■ **DATA RECORDS**
------------------------------------------------------------------------
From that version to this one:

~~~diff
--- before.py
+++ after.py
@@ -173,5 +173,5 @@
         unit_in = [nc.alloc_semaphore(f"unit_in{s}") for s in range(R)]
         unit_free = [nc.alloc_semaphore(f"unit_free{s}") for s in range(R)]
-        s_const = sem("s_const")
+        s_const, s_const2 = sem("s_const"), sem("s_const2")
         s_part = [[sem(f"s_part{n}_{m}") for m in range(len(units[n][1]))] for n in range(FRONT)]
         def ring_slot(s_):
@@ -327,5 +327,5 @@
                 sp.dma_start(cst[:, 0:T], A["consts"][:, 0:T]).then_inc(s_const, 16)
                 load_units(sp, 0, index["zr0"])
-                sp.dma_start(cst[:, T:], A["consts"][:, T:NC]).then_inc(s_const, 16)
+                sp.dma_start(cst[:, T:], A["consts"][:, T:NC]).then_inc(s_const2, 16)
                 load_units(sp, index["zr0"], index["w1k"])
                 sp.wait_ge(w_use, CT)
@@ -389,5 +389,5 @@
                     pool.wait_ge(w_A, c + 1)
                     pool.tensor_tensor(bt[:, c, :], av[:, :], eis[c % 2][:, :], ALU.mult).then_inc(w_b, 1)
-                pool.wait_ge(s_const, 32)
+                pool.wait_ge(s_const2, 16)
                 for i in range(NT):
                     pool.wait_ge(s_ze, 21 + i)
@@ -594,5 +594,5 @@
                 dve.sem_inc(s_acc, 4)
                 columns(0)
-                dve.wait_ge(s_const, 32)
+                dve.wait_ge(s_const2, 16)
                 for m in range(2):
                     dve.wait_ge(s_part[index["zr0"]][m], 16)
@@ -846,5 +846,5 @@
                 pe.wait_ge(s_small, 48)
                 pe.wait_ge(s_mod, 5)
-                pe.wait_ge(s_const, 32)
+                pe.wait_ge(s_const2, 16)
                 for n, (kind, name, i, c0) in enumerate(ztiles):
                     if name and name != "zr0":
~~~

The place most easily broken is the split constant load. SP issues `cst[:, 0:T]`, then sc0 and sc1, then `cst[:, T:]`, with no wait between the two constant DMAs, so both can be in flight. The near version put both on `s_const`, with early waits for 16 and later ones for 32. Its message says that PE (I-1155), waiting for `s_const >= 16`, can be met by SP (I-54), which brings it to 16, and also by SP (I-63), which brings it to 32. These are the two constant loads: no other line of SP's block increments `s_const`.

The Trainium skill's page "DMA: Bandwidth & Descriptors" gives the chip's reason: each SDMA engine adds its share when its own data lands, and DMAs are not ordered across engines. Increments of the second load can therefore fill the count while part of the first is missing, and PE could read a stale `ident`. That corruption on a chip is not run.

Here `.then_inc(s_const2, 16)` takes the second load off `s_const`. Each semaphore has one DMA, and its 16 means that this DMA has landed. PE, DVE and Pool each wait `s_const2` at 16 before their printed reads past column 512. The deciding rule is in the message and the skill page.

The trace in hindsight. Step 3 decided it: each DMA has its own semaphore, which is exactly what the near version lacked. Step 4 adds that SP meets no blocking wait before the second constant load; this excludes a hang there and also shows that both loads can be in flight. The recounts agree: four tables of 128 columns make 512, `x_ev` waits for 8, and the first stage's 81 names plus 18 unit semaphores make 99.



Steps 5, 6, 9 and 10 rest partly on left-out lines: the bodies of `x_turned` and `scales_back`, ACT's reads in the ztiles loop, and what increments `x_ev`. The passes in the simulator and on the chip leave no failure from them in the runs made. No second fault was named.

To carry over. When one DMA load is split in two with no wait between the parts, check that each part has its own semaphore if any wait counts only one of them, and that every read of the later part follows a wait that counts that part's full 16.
------------------------------------------------------------------------
■ **WHAT IS REQUIRED**
Each line above should be duplicated without any alteration.

■ **WRITTEN SOLUTION**
From that version to this one:

~~~diff
--- before.py
+++ after.py
@@ -173,5 +173,5 @@
         unit_in = [nc.alloc_semaphore(f"unit_in{s}") for s in range(R)]
         unit_free = [nc.alloc_semaphore(f"unit_free{s}") for s in range(R)]
-        s_const = sem("s_const")
+        s_const, s_const2 = sem("s_const"), sem("s_const2")
         s_part = [[sem(f"s_part{n}_{m}") for m in range(len(units[n][1]))] for n in range(FRONT)]
         def ring_slot(s_):
@@ -327,5 +327,5 @@
                 sp.dma_start(cst[:, 0:T], A["consts"][:, 0:T]).then_inc(s_const, 16)
                 load_units(sp, 0, index["zr0"])
-                sp.dma_start(cst[:, T:], A["consts"][:, T:NC]).then_inc(s_const, 16)
+                sp.dma_start(cst[:, T:], A["consts"][:, T:NC]).then_inc(s_const2, 16)
                 load_units(sp, index["zr0"], index["w1k"])
                 sp.wait_ge(w_use, CT)
@@ -389,5 +389,5 @@
                     pool.wait_ge(w_A, c + 1)
                     pool.tensor_tensor(bt[:, c, :], av[:, :], eis[c % 2][:, :], ALU.mult).then_inc(w_b, 1)
-                pool.wait_ge(s_const, 32)
+                pool.wait_ge(s_const2, 16)
                 for i in range(NT):
                     pool.wait_ge(s_ze, 21 + i)
@@ -594,5 +594,5 @@
                 dve.sem_inc(s_acc, 4)
                 columns(0)
-                dve.wait_ge(s_const, 32)
+                dve.wait_ge(s_const2, 16)
                 for m in range(2):
                     dve.wait_ge(s_part[index["zr0"]][m], 16)
@@ -846,5 +846,5 @@
                 pe.wait_ge(s_small, 48)
                 pe.wait_ge(s_mod, 5)
-                pe.wait_ge(s_const, 32)
+                pe.wait_ge(s_const2, 16)
                 for n, (kind, name, i, c0) in enumerate(ztiles):
                     if name and name != "zr0":
~~~

The place most easily broken is the split constant load. SP issues `cst[:, 0:T]`, then sc0 and sc1, then `cst[:, T:]`, with no wait between the two constant DMAs, so both can be in flight. The near version put both on `s_const`, with early waits for 16 and later ones for 32. Its message says that PE (I-1155), waiting for `s_const >= 16`, can be met by SP (I-54), which brings it to 16, and also by SP (I-63), which brings it to 32. These are the two constant loads: no other line of SP's block increments `s_const`.

The Trainium skill's page "DMA: Bandwidth & Descriptors" gives the chip's reason: each SDMA engine adds its share when its own data lands, and DMAs are not ordered across engines. Increments of the second load can therefore fill the count while part of the first is missing, and PE could read a stale `ident`. That corruption on a chip is not run.

Here `.then_inc(s_const2, 16)` takes the second load off `s_const`. Each semaphore has one DMA, and its 16 means that this DMA has landed. PE, DVE and Pool each wait `s_const2` at 16 before their printed reads past column 512. The deciding rule is in the message and the skill page.

The trace in hindsight. Step 3 decided it: each DMA has its own semaphore, which is exactly what the near version lacked. Step 4 adds that SP meets no blocking wait before the second constant load; this excludes a hang there and also shows that both loads can be in flight. The recounts agree: four tables of 128 columns make 512, `x_ev` waits for 8, and the first stage's 81 names plus 18 unit semaphores make 99.



Steps 5, 6, 9 and 10 rest partly on left-out lines: the bodies of `x_turned` and `scales_back`, ACT's reads in the ztiles loop, and what increments `x_ev`. The passes in the simulator and on the chip leave no failure from them in the runs made. No second fault was named.

To carry over. When one DMA load is split in two with no wait between the parts, check that each part has its own semaphore if any wait counts only one of them, and that every read of the later part follows a wait that counts that part's full 16.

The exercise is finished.